Your task:
Please return, with no alterations, the lines below from the very first through the one that contains "SSD_SCAN_CHUNK = CHUNK".

The records:
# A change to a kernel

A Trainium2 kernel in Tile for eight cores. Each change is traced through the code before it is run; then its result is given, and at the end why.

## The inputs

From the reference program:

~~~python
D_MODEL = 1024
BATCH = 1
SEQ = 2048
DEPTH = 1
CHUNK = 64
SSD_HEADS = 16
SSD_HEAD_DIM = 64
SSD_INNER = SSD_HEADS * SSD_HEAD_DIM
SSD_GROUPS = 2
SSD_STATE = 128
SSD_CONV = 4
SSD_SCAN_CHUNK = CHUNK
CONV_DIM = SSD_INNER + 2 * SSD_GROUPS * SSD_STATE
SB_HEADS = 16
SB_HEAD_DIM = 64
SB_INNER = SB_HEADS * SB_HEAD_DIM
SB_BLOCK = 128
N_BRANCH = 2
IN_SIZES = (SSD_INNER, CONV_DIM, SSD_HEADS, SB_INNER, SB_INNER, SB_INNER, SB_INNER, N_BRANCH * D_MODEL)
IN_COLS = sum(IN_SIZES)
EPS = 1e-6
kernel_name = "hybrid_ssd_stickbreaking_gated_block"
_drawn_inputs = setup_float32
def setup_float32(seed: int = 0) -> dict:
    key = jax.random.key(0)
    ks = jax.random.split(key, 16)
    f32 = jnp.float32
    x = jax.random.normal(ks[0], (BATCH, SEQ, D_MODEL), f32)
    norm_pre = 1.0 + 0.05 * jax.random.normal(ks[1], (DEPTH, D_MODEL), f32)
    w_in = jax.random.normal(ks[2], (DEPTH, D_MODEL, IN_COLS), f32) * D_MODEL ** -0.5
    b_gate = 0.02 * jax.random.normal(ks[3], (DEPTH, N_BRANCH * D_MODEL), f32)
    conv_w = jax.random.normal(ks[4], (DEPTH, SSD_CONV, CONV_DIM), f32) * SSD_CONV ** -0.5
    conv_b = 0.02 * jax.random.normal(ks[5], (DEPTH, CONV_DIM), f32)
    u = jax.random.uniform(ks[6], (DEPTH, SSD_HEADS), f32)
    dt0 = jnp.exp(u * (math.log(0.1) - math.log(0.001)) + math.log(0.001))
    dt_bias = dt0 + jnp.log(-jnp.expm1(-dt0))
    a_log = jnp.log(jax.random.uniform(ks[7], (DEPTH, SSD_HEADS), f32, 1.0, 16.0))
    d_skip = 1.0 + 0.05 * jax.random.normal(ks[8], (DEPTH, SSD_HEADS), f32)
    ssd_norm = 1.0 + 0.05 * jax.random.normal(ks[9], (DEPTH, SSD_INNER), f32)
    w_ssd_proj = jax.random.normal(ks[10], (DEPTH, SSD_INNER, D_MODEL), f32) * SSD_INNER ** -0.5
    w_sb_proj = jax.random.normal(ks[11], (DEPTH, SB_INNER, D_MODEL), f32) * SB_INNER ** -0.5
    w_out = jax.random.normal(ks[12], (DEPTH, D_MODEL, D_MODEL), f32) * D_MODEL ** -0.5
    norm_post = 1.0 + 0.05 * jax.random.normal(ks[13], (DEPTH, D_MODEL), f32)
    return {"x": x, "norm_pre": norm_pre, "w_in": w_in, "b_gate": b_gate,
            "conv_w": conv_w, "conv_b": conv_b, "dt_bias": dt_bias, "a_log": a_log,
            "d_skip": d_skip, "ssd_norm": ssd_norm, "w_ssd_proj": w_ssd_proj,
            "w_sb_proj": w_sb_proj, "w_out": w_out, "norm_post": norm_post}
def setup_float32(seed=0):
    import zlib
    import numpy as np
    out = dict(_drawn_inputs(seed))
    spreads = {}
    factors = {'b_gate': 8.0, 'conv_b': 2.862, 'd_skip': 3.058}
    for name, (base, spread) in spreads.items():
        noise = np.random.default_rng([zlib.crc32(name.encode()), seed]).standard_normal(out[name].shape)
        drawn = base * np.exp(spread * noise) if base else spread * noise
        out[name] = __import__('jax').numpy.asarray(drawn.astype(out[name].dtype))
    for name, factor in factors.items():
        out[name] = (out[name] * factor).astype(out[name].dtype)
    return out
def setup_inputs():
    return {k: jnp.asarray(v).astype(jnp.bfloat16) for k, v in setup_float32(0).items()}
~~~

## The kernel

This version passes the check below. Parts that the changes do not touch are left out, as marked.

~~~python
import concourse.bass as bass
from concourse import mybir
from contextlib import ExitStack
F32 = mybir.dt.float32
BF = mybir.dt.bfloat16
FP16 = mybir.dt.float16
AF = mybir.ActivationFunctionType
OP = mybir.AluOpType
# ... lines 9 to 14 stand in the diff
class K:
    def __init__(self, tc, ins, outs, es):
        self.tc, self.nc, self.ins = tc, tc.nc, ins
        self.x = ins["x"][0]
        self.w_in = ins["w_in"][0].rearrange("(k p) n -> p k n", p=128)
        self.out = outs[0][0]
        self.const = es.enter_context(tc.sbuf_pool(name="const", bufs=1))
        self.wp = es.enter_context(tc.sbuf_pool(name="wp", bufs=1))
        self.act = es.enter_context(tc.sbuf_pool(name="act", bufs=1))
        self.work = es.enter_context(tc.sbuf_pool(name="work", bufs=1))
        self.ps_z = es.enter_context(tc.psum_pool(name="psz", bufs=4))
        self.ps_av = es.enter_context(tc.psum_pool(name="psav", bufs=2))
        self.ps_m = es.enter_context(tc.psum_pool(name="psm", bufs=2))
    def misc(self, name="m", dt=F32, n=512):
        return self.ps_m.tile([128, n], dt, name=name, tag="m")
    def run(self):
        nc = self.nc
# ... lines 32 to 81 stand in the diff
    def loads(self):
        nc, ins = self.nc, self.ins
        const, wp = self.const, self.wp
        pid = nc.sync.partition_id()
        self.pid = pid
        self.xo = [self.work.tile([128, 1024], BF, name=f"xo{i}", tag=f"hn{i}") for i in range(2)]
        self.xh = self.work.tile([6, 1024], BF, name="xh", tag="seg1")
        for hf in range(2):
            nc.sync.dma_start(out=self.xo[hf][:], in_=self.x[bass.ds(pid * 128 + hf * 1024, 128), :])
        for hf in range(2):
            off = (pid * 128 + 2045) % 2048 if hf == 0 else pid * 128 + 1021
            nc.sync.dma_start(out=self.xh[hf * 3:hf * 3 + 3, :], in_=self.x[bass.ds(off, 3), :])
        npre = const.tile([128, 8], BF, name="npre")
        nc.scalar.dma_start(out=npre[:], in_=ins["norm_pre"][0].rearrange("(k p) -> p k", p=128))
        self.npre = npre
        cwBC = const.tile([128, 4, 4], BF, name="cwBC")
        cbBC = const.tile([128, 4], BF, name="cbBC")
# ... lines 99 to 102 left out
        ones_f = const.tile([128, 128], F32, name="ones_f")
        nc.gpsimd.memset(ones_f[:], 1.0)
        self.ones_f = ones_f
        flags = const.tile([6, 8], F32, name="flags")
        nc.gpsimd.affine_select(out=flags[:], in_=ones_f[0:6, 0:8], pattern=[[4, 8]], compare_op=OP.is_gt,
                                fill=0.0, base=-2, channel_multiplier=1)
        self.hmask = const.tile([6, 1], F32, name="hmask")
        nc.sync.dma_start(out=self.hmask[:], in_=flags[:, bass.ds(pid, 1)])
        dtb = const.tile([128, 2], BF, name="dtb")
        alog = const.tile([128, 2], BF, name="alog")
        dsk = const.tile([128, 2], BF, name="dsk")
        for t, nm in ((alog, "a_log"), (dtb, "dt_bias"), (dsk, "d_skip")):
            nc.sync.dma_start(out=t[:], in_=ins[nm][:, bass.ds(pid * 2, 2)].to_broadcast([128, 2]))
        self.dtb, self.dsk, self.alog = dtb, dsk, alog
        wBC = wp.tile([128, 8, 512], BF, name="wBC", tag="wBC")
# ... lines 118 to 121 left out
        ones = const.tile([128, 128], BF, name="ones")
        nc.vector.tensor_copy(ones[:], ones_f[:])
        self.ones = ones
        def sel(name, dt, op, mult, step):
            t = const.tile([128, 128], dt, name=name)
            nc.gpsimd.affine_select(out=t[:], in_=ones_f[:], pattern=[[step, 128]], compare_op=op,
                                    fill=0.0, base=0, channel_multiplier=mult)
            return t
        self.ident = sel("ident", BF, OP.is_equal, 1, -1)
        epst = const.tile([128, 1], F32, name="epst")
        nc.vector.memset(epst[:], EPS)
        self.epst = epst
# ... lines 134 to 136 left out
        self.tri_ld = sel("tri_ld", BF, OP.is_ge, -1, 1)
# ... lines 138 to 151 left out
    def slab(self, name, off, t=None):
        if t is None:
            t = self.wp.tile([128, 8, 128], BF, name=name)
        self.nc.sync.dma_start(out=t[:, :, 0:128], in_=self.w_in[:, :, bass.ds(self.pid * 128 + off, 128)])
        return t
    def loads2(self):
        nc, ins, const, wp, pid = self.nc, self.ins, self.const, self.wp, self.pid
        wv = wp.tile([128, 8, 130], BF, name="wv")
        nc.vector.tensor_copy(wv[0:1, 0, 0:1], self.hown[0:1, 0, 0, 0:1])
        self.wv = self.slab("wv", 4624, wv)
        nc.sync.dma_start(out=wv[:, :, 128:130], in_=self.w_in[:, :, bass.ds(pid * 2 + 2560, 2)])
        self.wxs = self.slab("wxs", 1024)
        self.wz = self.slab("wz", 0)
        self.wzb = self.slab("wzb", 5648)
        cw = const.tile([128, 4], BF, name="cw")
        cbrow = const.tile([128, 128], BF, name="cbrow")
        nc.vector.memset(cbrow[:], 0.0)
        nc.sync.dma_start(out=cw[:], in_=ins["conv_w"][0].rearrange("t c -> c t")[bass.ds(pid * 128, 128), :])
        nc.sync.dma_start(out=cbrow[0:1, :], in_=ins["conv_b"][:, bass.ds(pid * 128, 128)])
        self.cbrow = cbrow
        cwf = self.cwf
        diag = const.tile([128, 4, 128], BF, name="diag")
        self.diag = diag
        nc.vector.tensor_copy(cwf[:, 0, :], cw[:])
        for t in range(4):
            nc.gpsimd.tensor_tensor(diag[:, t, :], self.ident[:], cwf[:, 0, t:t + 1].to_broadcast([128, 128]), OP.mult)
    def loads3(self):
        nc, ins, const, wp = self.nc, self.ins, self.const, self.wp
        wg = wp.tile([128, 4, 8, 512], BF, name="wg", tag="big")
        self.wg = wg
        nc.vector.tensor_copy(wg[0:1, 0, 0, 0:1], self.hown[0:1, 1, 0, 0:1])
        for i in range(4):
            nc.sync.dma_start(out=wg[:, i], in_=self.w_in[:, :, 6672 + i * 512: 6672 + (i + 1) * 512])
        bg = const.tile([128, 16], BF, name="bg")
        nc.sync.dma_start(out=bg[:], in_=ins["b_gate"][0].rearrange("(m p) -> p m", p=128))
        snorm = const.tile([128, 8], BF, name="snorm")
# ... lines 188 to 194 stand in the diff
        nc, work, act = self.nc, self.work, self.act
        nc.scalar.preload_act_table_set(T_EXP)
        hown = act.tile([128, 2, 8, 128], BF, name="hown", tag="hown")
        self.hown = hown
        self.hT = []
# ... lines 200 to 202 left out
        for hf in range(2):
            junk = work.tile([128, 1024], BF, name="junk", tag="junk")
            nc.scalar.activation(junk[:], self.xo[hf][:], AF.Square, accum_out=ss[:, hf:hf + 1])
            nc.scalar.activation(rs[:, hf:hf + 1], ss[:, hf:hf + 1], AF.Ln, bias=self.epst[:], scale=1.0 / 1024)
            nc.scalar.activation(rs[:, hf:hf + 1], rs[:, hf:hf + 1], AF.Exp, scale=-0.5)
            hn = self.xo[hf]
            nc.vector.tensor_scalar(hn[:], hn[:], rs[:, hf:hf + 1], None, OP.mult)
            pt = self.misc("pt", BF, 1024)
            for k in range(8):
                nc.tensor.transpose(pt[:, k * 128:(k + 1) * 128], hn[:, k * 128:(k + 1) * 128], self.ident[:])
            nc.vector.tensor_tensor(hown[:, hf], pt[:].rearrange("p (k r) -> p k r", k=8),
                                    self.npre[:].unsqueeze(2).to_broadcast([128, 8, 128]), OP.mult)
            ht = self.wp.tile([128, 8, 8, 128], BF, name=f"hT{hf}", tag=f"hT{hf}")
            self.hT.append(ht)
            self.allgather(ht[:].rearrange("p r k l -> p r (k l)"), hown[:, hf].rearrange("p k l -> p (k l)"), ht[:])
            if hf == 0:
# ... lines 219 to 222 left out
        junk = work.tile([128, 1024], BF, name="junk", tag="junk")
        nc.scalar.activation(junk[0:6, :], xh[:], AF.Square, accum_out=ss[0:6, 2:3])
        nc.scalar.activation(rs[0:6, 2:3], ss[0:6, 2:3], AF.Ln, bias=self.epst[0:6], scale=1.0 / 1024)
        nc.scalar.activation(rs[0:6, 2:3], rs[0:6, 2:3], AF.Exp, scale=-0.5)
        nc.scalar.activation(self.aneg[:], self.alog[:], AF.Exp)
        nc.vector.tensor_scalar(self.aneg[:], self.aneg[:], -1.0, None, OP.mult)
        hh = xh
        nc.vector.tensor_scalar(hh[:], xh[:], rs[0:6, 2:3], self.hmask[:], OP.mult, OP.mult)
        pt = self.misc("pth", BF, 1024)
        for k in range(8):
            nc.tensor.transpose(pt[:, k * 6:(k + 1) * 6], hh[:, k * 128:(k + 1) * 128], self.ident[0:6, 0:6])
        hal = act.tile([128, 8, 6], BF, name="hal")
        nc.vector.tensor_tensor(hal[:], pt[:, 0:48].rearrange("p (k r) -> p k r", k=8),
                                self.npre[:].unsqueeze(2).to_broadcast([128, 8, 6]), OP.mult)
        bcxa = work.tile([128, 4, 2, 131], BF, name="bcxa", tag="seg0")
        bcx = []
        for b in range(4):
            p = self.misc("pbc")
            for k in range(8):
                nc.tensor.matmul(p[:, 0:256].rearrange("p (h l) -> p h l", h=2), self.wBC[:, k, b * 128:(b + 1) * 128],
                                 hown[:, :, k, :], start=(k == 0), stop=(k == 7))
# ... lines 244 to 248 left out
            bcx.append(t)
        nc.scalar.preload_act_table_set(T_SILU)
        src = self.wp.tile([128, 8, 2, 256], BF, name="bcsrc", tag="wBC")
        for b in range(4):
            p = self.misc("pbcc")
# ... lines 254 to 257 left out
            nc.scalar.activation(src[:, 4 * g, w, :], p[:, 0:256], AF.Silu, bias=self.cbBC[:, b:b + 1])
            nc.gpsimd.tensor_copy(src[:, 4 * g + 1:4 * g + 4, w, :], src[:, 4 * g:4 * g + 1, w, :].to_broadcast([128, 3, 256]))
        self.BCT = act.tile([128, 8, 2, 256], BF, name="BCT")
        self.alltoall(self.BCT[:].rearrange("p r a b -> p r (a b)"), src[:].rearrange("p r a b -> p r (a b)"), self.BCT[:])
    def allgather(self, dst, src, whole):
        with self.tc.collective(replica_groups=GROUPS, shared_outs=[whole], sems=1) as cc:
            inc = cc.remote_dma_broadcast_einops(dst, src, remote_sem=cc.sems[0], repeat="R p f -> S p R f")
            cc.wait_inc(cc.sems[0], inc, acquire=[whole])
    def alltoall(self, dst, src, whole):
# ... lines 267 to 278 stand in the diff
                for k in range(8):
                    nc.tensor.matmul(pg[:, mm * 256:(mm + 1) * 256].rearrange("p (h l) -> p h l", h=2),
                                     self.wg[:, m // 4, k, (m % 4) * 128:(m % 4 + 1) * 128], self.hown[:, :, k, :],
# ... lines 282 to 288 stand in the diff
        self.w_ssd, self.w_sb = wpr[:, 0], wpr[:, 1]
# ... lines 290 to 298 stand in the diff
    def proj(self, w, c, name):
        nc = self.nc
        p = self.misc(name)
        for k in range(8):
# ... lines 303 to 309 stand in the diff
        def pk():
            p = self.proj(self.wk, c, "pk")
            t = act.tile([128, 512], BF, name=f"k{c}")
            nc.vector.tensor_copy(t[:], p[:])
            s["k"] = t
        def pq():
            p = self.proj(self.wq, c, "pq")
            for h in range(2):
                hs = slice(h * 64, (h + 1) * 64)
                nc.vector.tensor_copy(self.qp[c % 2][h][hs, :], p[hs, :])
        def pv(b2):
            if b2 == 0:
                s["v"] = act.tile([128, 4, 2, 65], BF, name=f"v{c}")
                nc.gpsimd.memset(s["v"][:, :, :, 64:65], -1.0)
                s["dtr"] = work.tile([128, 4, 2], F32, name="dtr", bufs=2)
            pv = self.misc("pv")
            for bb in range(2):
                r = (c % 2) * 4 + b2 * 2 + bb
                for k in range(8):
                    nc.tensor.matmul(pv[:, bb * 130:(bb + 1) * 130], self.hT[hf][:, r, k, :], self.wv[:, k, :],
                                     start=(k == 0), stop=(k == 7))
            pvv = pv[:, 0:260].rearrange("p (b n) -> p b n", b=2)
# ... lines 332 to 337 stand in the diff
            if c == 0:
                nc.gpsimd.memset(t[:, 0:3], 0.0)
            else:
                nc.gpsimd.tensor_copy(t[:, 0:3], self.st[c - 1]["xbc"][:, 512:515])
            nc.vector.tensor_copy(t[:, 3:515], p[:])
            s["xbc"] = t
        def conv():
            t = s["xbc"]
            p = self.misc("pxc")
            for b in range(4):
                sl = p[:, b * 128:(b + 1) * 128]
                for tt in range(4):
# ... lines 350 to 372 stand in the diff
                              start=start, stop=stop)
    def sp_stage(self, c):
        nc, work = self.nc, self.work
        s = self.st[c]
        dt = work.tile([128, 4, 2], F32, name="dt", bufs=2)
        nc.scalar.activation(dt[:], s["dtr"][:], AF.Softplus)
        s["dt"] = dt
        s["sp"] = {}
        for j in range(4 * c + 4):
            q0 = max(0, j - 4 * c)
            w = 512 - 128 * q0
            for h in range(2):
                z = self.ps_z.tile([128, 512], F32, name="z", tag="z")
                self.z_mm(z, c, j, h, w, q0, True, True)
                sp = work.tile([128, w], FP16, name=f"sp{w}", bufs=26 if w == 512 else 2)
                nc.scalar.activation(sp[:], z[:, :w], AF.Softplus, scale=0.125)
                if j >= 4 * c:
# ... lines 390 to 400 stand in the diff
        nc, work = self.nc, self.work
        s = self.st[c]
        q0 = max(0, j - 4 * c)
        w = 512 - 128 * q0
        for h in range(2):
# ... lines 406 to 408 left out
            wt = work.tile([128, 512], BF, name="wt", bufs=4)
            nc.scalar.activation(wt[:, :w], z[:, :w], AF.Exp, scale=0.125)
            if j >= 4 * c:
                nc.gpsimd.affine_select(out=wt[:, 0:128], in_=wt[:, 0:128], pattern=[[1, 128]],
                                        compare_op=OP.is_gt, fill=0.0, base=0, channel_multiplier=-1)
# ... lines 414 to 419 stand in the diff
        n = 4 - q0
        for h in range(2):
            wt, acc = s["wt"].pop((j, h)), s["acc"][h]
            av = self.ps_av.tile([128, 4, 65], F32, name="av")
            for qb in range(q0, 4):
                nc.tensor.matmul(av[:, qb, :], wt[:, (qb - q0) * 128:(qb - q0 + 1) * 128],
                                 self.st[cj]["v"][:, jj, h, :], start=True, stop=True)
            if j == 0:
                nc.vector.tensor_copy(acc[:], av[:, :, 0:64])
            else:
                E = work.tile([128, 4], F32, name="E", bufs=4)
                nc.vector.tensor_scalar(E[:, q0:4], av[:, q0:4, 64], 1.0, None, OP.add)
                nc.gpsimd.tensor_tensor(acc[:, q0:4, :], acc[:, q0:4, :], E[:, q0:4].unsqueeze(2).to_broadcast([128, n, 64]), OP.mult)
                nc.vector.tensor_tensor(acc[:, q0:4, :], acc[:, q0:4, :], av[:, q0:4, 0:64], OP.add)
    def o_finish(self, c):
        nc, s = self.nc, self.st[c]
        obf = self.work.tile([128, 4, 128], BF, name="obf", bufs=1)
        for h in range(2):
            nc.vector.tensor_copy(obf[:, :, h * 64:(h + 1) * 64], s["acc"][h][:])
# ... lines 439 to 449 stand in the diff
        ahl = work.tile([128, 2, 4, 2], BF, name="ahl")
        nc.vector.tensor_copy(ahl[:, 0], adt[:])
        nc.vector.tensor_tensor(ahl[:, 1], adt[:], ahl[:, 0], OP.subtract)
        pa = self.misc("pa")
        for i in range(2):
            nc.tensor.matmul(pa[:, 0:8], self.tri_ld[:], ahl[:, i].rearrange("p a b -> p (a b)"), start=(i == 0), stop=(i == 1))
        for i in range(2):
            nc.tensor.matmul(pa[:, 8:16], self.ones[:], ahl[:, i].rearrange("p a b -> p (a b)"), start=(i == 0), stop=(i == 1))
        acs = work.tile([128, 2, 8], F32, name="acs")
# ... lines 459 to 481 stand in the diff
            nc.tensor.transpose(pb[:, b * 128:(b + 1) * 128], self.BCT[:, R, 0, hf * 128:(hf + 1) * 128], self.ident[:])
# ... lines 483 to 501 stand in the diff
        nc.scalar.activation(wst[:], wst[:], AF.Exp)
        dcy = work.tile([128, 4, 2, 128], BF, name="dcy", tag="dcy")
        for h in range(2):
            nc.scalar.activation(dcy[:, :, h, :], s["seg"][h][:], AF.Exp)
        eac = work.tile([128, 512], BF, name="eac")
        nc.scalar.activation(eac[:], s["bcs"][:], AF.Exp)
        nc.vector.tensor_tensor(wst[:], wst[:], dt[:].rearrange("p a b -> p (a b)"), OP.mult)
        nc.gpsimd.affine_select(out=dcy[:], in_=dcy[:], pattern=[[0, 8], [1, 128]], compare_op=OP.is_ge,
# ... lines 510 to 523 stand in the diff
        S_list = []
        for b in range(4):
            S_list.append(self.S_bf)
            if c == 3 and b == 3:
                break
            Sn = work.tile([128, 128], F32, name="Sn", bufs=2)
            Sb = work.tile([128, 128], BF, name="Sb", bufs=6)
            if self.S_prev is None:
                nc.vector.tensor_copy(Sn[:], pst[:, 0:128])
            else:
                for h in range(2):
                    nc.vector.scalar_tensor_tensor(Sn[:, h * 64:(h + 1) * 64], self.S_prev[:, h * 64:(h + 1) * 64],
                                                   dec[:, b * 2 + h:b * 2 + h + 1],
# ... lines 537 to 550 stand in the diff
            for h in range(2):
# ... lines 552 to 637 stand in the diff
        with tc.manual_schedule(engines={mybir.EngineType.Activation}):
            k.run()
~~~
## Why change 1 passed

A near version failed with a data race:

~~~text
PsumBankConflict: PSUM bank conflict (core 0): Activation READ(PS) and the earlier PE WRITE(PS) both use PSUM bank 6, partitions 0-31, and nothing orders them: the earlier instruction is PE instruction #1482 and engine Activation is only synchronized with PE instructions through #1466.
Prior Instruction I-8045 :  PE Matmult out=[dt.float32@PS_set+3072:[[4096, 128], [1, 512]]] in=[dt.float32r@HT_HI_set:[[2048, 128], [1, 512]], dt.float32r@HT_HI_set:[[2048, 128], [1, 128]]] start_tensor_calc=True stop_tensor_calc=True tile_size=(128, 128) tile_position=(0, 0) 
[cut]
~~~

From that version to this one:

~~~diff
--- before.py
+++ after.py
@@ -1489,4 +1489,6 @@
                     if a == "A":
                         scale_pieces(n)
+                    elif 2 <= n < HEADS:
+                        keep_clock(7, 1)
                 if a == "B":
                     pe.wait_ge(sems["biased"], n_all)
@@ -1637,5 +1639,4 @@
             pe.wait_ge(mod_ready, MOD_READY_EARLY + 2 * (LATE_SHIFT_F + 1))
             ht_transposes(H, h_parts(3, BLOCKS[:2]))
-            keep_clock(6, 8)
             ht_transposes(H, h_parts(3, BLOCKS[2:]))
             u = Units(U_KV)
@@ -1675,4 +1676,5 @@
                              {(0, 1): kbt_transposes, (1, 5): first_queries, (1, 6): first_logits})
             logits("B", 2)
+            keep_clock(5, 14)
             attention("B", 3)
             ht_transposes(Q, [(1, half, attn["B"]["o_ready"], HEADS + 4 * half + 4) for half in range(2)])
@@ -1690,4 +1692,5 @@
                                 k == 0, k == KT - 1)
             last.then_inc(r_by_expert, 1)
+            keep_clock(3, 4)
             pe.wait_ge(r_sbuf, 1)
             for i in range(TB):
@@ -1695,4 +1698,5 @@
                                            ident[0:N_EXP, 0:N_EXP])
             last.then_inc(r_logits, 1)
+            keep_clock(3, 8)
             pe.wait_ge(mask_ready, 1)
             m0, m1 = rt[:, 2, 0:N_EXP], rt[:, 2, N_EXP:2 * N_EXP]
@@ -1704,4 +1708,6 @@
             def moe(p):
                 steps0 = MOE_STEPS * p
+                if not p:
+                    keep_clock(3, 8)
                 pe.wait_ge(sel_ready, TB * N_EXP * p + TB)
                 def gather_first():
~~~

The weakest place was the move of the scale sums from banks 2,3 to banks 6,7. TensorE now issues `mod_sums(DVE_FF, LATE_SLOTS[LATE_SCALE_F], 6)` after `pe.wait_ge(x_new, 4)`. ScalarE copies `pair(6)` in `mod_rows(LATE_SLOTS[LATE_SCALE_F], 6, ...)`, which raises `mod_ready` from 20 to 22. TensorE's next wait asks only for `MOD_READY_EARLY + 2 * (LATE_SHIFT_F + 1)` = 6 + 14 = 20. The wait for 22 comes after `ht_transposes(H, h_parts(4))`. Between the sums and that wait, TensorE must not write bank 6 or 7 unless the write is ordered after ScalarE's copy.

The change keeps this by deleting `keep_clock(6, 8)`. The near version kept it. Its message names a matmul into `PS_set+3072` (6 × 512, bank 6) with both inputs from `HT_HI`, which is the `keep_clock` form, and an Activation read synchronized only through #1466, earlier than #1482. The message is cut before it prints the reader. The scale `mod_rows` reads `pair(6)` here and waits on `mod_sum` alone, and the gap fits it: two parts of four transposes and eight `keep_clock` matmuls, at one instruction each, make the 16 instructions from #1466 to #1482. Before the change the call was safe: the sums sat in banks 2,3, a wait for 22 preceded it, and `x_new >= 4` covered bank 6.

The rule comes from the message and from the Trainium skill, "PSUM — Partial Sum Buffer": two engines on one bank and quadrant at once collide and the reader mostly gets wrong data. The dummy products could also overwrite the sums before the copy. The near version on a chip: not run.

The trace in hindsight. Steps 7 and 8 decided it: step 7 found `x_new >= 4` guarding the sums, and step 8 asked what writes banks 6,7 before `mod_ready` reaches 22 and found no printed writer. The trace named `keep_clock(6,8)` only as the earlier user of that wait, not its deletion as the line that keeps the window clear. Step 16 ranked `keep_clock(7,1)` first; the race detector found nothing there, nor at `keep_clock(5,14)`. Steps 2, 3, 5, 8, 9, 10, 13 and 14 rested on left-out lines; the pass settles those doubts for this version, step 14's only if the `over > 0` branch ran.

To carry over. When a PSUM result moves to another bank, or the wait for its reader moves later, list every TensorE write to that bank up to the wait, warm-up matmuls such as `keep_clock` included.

Solved exercise:
# A change to a kernel

A Trainium2 kernel in Tile for eight cores. Each change is traced through the code before it is run; then its result is given, and at the end why.

## The inputs

From the reference program:

~~~python
D_MODEL = 1024
BATCH = 1
SEQ = 2048
DEPTH = 1
CHUNK = 64
SSD_HEADS = 16
SSD_HEAD_DIM = 64
SSD_INNER = SSD_HEADS * SSD_HEAD_DIM
SSD_GROUPS = 2
SSD_STATE = 128
SSD_CONV = 4
SSD_SCAN_CHUNK = CHUNK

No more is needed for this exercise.